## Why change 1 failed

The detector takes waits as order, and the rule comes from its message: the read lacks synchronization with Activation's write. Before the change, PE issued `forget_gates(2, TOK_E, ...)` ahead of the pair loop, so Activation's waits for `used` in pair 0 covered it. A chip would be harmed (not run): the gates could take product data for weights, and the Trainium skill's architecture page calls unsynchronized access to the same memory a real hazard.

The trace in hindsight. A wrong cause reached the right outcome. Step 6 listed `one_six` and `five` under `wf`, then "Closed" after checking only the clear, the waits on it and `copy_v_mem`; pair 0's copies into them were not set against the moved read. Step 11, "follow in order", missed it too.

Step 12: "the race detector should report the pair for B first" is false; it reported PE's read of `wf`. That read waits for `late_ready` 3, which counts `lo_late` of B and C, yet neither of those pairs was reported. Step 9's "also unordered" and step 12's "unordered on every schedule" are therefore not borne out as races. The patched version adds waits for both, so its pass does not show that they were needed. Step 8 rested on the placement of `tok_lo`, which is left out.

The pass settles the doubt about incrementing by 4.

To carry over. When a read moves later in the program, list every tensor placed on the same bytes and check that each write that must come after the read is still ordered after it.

* **WORK ITEM**
Send back, unchanged, every line of the records from the one with "is left out." through the last.

* **RESPONSE FOR THIS EXERCISE**
Step 12: "the race detector should report the pair for B first" is false; it reported PE's read of `wf`. That read waits for `late_ready` 3, which counts `lo_late` of B and C, yet neither of those pairs was reported. Step 9's "also unordered" and step 12's "unordered on every schedule" are therefore not borne out as races. The patched version adds waits for both, so its pass does not show that they were needed. Step 8 rested on the placement of `tok_lo`, which is left out.

The pass settles the doubt about incrementing by 4.

To carry over. When a read moves later in the program, list every tensor placed on the same bytes and check that each write that must come after the read is still ordered after it.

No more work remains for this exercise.